[TASK GOAL]: Filter by the string "printed": return the lines of the material that contain it.

[TASK MATERIAL]:
=== Section Start ===
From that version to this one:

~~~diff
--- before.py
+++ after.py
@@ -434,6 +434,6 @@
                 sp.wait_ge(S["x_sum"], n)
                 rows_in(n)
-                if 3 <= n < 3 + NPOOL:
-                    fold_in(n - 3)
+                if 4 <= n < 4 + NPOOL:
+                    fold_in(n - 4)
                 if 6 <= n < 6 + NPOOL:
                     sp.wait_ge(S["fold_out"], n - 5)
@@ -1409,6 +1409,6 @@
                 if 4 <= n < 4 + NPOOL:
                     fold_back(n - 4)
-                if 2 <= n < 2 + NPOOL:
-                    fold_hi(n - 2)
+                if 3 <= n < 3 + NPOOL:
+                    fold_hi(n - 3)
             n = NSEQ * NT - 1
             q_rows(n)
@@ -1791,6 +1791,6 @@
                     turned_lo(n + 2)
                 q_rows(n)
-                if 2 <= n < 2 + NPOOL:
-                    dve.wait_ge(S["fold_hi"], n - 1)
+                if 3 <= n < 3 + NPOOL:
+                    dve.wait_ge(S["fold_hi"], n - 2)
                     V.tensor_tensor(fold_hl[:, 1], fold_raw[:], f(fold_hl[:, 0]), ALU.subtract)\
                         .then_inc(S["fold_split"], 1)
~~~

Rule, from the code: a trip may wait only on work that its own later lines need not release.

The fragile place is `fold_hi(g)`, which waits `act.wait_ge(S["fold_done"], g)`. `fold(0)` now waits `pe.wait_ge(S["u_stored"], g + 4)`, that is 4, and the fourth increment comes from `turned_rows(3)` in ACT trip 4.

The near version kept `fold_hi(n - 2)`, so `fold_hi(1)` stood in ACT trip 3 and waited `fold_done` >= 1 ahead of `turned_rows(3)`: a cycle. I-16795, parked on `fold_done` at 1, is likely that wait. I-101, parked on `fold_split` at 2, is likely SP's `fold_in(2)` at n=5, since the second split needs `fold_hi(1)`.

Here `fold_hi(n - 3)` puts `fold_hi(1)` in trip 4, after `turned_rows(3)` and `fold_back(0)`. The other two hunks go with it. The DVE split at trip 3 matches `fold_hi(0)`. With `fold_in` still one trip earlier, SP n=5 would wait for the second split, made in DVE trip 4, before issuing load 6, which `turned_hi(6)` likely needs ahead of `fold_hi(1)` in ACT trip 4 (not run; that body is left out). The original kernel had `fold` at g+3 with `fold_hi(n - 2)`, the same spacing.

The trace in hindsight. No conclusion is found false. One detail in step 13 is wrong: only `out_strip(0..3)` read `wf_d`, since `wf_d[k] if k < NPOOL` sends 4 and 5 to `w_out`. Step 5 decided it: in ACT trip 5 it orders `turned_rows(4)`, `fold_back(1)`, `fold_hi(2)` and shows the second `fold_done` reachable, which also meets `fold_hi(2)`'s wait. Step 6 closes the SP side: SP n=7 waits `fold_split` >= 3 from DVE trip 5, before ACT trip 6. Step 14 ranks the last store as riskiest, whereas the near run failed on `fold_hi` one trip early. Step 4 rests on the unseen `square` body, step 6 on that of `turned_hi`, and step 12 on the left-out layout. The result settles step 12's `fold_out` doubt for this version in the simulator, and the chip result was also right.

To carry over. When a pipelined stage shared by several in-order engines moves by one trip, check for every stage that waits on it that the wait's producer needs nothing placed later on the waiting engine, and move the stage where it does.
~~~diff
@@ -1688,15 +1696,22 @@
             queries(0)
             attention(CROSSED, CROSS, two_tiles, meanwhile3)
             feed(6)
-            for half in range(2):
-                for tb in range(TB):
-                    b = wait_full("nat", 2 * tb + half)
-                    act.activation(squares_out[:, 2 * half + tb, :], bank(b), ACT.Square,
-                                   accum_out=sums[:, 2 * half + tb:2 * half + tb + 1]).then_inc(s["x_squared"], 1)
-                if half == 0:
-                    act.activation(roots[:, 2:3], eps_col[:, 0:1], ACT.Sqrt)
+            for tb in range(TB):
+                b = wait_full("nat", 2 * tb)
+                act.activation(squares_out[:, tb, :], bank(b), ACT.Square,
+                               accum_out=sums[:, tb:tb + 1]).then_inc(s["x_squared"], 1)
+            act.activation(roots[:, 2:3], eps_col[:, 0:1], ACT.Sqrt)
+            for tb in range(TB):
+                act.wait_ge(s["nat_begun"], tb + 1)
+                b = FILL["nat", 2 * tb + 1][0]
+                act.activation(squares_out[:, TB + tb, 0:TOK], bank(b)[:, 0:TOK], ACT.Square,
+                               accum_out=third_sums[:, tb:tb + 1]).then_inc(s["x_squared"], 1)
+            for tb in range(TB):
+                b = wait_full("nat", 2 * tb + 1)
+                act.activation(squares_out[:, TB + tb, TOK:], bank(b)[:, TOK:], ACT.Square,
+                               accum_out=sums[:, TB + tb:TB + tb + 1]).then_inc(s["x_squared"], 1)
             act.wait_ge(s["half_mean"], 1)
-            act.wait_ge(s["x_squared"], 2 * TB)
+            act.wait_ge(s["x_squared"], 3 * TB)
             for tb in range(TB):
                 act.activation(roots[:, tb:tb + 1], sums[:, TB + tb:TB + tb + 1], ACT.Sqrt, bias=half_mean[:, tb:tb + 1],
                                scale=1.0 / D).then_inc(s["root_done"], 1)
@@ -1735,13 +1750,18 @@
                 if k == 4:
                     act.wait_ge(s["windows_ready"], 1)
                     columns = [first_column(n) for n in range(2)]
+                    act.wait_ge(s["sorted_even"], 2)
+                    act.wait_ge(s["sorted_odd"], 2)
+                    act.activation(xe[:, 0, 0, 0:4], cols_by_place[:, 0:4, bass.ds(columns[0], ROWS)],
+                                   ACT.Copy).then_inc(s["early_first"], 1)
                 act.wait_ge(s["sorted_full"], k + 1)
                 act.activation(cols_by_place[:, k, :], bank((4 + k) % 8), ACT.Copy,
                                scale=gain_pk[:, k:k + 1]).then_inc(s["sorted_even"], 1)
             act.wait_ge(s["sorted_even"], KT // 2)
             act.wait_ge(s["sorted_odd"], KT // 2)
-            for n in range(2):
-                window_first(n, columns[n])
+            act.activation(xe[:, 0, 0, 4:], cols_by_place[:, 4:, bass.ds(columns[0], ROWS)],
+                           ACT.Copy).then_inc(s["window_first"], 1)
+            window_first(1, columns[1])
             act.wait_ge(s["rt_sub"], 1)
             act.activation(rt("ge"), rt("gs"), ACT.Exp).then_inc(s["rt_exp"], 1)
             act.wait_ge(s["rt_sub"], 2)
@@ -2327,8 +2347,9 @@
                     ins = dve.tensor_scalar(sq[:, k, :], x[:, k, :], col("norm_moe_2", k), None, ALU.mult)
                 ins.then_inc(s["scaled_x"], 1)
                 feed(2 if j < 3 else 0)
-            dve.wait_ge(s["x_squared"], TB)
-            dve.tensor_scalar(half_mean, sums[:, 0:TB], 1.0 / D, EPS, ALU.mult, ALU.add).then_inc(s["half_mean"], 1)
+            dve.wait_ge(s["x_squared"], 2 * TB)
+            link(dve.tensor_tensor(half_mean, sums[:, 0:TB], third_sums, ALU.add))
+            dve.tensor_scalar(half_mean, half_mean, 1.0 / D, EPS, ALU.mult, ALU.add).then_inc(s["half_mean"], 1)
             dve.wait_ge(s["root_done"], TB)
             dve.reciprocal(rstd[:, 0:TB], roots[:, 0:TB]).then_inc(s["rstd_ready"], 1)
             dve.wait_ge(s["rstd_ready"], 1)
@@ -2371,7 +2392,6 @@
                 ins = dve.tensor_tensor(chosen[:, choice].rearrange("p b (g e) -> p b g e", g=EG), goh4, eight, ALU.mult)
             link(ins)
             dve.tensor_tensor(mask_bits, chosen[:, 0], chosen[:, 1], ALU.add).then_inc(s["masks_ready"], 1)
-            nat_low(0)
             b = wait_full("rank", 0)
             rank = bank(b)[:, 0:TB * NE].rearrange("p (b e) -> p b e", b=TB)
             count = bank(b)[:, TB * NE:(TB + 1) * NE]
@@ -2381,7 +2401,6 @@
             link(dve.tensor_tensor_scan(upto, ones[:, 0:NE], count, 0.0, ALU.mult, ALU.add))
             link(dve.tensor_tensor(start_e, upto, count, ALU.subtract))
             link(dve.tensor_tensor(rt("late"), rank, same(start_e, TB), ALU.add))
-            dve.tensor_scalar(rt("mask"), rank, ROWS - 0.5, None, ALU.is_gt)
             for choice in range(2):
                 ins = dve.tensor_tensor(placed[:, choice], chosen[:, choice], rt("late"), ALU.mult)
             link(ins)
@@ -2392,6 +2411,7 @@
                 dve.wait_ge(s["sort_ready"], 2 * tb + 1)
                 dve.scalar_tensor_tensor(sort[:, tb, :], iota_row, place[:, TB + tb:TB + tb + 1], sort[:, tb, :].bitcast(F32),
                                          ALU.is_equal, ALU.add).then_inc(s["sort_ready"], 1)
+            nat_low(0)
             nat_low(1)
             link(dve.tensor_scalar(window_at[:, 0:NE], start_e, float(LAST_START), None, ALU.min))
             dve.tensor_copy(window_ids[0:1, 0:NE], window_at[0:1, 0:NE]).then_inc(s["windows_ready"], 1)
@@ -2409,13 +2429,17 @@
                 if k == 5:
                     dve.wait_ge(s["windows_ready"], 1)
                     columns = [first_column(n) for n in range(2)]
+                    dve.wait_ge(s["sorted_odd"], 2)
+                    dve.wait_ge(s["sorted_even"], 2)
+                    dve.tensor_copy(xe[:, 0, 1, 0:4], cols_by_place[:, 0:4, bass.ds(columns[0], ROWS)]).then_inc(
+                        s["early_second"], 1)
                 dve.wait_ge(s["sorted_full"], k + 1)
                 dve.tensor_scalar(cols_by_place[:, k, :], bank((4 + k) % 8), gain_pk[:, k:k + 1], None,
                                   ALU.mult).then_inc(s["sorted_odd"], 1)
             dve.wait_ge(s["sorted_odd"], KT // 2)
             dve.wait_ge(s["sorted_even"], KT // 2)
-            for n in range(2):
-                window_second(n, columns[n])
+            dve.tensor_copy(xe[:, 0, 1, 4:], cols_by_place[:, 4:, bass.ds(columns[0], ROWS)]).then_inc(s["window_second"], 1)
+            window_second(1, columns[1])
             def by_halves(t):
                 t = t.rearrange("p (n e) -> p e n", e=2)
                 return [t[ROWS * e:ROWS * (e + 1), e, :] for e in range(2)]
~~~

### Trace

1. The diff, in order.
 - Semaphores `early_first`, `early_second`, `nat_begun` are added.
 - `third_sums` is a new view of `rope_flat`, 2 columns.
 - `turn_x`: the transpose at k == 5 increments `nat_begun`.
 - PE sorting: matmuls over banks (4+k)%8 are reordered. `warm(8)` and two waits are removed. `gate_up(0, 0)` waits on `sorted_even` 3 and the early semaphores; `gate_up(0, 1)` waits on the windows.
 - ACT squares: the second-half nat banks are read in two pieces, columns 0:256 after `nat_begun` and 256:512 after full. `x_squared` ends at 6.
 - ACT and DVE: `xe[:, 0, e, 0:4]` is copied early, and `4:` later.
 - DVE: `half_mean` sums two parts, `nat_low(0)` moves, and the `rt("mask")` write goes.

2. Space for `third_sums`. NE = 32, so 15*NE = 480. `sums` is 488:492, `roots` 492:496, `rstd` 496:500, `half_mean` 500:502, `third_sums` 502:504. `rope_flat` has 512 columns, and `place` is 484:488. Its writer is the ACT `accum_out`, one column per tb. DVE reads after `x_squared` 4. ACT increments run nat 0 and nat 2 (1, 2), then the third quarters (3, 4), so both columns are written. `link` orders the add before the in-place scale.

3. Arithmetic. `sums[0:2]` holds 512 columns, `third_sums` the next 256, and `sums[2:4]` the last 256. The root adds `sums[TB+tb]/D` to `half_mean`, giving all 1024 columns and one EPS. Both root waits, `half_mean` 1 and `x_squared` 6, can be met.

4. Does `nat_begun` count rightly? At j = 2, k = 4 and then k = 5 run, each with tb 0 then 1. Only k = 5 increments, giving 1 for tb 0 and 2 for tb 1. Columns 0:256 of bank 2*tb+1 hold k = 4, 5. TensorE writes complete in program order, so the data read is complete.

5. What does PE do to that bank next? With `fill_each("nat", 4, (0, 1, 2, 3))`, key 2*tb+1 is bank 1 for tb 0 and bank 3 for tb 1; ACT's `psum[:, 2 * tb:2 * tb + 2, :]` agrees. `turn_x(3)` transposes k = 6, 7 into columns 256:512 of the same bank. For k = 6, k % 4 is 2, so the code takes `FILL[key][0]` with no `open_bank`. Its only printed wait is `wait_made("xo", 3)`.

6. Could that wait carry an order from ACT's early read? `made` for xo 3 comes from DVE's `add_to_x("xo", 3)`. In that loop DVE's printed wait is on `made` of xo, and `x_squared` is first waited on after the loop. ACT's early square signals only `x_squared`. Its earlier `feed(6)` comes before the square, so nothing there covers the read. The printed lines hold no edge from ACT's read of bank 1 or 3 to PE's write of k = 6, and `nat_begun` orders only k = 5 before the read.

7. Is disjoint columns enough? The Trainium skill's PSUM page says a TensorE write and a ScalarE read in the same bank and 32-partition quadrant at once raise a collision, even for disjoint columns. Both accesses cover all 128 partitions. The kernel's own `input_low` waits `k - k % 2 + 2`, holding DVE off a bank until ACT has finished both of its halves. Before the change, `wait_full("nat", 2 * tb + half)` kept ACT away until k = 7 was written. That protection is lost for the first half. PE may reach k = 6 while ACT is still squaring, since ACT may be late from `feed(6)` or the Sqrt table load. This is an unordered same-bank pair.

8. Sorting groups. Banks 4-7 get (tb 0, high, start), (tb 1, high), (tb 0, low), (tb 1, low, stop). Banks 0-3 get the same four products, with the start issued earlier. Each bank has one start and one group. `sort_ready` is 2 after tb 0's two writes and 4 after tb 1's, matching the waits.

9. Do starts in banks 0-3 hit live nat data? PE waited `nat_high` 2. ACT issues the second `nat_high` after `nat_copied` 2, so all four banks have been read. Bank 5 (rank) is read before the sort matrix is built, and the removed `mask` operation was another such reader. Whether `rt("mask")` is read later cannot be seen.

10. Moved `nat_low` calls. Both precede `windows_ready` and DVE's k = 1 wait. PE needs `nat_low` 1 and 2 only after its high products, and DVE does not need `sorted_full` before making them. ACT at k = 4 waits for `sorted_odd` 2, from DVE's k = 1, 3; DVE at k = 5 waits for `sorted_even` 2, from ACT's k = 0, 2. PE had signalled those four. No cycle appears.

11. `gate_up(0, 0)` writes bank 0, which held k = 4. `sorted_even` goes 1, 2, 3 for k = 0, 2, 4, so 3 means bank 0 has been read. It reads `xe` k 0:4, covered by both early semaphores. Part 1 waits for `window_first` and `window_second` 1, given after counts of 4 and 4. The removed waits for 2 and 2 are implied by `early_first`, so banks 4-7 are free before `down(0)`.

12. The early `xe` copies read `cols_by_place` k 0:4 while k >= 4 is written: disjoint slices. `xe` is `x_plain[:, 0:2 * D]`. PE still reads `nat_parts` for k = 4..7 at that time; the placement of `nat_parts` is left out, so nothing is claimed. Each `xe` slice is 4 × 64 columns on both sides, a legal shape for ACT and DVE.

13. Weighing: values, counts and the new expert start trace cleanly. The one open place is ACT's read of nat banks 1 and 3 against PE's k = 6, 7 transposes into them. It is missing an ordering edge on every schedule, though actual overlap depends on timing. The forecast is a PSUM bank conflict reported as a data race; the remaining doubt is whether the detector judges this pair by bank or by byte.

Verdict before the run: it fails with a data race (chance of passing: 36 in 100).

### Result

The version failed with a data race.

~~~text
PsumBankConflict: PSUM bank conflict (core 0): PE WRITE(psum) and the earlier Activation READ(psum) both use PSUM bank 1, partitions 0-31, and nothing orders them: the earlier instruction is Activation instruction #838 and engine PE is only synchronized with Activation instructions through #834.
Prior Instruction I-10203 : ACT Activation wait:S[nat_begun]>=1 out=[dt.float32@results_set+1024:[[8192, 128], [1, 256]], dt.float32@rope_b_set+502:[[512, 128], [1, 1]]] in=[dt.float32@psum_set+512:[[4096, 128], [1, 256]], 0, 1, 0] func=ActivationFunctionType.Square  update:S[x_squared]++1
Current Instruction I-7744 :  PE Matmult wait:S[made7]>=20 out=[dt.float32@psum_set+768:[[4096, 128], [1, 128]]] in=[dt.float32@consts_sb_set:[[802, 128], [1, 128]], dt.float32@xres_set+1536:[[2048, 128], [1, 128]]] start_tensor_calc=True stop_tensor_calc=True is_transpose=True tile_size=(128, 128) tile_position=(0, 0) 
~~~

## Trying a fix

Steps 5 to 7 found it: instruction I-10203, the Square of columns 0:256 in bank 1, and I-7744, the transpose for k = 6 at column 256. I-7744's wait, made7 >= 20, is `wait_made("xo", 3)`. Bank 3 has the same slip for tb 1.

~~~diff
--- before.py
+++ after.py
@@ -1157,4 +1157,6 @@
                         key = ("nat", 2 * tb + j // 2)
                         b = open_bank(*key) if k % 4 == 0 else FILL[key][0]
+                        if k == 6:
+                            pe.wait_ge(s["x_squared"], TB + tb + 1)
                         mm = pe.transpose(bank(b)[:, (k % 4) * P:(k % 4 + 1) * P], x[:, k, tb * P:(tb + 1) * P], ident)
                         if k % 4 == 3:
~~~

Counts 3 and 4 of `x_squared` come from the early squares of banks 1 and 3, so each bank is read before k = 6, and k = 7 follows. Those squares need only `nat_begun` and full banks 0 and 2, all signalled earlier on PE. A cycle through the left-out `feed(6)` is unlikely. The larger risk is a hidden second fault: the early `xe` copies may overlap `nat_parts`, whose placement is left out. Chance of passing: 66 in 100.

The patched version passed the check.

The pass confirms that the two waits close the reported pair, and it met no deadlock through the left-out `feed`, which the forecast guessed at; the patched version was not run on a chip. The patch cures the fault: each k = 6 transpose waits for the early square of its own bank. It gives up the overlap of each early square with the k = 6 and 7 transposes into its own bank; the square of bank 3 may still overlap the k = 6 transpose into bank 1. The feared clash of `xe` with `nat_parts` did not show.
=== Section End ===
[SOLUTION TO THIS EXERCISE]:
5. What does PE do to that bank next? With `fill_each("nat", 4, (0, 1, 2, 3))`, key 2*tb+1 is bank 1 for tb 0 and bank 3 for tb 1; ACT's `psum[:, 2 * tb:2 * tb + 2, :]` agrees. `turn_x(3)` transposes k = 6, 7 into columns 256:512 of the same bank. For k = 6, k % 4 is 2, so the code takes `FILL[key][0]` with no `open_bank`. Its only printed wait is `wait_made("xo", 3)`.
6. Could that wait carry an order from ACT's early read? `made` for xo 3 comes from DVE's `add_to_x("xo", 3)`. In that loop DVE's printed wait is on `made` of xo, and `x_squared` is first waited on after the loop. ACT's early square signals only `x_squared`. Its earlier `feed(6)` comes before the square, so nothing there covers the read. The printed lines hold no edge from ACT's read of bank 1 or 3 to PE's write of k = 6, and `nat_begun` orders only k = 5 before the read.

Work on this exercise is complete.